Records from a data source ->
== Segment start ==
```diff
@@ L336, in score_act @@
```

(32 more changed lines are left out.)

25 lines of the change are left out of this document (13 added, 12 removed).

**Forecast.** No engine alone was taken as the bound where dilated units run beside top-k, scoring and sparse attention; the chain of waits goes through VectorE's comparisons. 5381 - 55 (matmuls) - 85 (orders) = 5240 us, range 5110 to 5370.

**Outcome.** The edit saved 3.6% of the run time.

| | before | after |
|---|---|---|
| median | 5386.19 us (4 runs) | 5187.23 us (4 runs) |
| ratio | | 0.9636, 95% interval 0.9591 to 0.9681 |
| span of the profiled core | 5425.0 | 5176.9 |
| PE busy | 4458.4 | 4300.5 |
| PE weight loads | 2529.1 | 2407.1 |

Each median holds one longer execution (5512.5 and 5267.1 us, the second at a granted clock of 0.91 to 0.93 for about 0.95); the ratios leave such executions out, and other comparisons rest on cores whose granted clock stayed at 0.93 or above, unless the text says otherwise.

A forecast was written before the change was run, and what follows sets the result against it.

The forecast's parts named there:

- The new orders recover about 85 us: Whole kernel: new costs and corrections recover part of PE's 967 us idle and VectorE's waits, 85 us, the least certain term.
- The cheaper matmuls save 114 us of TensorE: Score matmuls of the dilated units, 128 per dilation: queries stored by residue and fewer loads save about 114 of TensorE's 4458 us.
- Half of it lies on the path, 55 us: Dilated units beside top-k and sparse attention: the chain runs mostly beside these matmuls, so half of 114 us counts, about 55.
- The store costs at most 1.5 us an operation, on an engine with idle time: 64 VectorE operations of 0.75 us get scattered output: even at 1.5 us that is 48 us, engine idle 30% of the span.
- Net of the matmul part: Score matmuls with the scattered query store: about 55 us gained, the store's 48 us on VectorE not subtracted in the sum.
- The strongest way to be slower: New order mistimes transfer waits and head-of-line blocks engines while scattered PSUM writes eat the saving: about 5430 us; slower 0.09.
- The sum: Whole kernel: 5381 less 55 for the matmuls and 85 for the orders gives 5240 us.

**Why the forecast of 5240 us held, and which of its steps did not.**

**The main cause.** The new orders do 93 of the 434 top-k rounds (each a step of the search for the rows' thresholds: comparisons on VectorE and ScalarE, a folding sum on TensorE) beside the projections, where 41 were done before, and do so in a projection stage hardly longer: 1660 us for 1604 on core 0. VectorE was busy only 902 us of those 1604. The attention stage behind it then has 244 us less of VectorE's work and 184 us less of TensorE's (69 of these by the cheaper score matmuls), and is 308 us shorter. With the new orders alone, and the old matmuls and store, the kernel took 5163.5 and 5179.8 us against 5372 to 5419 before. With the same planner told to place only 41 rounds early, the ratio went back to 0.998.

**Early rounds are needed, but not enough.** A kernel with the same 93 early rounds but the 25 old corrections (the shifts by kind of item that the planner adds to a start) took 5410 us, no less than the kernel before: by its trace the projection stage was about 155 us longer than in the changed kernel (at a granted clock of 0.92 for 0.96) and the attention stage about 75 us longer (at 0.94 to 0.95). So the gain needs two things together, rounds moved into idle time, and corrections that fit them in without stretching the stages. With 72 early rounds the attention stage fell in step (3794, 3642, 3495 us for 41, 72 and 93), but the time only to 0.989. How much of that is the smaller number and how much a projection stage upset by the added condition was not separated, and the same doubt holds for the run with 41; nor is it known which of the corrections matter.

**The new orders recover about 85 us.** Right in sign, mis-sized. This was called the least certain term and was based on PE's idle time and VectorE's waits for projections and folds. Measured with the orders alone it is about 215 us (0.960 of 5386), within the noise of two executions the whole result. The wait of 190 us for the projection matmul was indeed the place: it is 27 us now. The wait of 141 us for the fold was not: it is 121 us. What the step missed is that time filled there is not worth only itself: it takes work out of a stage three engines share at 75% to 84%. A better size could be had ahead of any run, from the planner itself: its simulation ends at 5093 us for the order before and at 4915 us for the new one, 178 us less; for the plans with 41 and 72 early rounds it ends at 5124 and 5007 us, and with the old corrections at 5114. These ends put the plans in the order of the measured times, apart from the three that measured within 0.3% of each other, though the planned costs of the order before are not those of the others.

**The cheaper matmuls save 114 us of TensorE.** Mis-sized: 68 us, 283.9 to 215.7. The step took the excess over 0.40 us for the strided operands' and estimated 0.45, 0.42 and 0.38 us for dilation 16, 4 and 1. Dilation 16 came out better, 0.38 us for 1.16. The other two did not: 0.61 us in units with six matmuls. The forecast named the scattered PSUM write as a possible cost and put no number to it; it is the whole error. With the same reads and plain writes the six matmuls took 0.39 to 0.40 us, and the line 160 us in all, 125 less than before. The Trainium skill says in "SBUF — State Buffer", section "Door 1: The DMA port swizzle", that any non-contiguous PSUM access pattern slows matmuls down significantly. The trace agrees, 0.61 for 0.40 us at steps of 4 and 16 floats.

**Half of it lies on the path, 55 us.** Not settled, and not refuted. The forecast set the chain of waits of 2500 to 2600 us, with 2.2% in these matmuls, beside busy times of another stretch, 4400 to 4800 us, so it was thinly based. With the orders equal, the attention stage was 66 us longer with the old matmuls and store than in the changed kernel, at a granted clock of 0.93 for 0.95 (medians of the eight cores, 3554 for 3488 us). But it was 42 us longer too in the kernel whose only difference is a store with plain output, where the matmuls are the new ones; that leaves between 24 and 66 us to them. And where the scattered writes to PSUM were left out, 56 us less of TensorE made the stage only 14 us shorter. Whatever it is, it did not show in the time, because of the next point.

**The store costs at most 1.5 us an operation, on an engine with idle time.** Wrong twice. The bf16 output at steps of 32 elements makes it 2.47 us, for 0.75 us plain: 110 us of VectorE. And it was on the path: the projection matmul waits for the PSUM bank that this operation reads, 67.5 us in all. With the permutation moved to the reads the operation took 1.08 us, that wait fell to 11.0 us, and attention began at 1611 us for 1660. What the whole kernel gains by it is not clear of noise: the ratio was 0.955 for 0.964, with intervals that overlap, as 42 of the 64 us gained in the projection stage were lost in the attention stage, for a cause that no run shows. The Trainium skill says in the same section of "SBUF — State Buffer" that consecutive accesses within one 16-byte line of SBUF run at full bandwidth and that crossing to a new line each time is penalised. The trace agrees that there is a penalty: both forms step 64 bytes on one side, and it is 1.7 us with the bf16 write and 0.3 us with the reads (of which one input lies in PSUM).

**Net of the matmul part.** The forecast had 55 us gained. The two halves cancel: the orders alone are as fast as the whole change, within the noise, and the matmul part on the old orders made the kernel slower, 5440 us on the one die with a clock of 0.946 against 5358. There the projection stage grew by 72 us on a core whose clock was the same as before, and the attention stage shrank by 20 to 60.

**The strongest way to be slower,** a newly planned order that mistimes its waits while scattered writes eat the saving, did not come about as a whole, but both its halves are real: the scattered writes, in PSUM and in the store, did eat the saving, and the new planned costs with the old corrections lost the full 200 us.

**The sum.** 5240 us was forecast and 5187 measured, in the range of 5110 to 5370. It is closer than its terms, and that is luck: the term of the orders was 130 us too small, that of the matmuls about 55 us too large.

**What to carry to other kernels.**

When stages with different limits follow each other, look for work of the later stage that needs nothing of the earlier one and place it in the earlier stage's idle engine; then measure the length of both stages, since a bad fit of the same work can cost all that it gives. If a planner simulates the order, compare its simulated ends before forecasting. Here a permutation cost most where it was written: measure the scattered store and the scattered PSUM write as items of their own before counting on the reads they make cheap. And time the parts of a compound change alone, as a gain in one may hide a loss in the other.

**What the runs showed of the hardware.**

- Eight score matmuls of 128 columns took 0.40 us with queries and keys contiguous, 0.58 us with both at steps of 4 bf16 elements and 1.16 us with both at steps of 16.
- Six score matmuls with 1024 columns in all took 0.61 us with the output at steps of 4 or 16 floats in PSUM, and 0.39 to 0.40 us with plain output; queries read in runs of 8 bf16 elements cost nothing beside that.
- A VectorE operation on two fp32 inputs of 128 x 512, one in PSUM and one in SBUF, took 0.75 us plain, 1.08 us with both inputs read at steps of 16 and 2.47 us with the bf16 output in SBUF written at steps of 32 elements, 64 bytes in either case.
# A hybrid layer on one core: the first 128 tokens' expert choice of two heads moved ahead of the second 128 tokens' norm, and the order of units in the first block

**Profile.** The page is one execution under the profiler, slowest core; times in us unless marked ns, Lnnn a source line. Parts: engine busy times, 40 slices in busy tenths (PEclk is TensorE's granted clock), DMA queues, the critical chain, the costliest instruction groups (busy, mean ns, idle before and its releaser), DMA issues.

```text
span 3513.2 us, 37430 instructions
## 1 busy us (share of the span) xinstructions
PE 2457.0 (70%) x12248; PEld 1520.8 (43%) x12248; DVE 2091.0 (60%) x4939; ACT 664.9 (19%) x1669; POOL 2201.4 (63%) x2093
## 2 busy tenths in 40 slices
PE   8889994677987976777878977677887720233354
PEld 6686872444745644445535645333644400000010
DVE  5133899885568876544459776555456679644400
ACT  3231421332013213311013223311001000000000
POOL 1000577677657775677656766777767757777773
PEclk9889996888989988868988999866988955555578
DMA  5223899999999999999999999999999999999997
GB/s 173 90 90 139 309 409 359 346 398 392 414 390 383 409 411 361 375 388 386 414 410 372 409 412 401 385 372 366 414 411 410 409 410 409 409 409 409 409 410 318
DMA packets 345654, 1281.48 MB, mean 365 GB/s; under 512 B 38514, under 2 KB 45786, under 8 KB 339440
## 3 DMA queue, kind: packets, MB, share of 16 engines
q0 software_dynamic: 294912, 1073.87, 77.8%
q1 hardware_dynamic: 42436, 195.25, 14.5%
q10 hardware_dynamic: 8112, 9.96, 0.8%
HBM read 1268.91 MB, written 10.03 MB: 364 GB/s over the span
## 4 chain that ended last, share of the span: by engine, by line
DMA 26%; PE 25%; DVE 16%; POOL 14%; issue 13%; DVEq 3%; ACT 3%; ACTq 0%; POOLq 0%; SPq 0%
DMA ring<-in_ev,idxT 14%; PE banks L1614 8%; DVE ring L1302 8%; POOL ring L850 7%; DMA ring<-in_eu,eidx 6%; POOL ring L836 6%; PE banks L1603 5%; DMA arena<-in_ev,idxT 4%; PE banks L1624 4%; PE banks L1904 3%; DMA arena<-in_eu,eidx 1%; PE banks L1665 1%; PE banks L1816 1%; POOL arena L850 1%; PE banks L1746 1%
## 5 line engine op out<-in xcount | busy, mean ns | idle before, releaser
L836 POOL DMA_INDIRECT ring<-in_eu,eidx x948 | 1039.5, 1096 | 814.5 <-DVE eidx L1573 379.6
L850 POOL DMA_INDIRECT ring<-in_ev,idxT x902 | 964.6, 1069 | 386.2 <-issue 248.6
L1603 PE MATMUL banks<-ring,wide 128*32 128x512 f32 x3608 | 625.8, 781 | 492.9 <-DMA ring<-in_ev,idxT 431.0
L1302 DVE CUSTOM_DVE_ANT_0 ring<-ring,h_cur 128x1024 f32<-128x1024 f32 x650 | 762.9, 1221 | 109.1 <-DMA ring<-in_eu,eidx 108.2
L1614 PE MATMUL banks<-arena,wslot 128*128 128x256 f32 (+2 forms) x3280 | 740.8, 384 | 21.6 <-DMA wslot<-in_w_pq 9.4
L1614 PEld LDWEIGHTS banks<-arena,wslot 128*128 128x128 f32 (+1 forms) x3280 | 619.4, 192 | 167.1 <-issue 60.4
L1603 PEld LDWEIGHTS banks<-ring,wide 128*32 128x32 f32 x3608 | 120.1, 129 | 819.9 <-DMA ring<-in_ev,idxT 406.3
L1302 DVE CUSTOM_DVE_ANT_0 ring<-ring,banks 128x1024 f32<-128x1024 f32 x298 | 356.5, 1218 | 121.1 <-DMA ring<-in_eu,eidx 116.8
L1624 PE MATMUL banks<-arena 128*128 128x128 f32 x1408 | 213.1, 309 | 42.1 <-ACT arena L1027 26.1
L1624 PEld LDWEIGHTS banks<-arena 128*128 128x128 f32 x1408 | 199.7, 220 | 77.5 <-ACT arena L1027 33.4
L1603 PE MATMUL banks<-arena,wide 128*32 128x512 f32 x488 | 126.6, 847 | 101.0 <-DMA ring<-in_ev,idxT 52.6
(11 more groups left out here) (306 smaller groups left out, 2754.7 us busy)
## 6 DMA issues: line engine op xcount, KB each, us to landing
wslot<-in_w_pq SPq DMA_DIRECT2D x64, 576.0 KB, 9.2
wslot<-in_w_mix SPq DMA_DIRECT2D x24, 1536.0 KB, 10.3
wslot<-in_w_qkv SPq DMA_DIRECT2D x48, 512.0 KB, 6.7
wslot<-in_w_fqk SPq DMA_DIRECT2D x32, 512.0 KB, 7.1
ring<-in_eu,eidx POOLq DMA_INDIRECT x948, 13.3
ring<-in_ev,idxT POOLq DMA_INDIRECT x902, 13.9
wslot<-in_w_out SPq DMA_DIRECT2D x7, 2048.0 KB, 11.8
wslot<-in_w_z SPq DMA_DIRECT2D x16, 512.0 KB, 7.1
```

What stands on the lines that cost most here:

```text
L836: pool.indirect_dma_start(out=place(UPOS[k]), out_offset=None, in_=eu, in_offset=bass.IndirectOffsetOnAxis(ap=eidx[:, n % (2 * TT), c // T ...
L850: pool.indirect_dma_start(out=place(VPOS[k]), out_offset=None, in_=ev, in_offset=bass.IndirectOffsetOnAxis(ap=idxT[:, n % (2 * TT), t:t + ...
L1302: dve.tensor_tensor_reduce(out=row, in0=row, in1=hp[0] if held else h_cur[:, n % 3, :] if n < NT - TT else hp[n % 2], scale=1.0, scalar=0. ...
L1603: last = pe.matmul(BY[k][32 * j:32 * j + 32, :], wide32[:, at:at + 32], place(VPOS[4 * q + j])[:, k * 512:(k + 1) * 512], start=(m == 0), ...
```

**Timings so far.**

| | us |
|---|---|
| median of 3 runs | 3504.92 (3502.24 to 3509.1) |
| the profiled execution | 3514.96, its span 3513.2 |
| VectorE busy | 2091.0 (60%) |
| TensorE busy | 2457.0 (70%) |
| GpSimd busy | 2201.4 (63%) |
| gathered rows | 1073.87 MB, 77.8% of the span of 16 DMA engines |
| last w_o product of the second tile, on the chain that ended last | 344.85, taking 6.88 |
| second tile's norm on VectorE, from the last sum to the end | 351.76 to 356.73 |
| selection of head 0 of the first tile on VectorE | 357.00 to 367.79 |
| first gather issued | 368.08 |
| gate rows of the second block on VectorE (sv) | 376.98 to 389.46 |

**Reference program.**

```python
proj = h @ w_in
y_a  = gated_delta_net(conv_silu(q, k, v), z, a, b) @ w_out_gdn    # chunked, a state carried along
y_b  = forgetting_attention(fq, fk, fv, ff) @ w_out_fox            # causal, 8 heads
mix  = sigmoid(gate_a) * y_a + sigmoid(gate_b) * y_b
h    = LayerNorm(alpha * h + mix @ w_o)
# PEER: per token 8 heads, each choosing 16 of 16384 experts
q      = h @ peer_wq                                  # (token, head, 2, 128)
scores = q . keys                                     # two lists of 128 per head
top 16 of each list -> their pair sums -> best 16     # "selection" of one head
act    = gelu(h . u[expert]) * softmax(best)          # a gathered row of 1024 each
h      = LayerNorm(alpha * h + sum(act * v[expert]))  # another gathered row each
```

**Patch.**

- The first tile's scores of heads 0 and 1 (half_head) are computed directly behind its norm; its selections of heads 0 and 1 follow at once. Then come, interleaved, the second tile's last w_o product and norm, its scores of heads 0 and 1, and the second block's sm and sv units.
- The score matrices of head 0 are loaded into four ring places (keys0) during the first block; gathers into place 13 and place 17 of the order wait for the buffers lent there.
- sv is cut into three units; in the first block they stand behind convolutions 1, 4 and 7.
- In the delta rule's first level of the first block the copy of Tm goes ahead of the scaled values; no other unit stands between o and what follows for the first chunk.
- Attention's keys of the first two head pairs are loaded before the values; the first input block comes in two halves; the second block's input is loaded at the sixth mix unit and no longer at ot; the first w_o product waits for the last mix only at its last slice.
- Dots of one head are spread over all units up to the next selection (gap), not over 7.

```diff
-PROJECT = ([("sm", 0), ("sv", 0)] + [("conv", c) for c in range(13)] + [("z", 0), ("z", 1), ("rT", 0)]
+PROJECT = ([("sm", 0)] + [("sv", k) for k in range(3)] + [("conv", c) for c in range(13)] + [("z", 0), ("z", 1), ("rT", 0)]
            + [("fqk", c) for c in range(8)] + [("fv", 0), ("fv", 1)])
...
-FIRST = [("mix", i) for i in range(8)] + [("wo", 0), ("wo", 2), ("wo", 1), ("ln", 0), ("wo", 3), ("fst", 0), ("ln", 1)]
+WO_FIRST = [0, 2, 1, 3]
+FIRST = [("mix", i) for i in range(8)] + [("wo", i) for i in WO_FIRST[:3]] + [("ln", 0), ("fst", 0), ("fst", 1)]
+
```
== Segment end ==
Task description ->
Which lines in the data above contain "named"? Show each one.

Problem solution ->
The forecast's parts named there:
**The cheaper matmuls save 114 us of TensorE.** Mis-sized: 68 us, 283.9 to 215.7. The step took the excess over 0.40 us for the strided operands' and estimated 0.45, 0.42 and 0.38 us for dilation 16, 4 and 1. Dilation 16 came out better, 0.38 us for 1.16. The other two did not: 0.61 us in units with six matmuls. The forecast named the scattered PSUM write as a possible cost and put no number to it; it is the whole error. With the same reads and plain writes the six matmuls took 0.39 to 0.40 us, and the line 160 us in all, 125 less than before. The Trainium skill says in "SBUF — State Buffer", section "Door 1: The DMA port swizzle", that any non-contiguous PSUM access pattern slows matmuls down significantly. The trace agrees, 0.61 for 0.40 us at steps of 4 and 16 floats.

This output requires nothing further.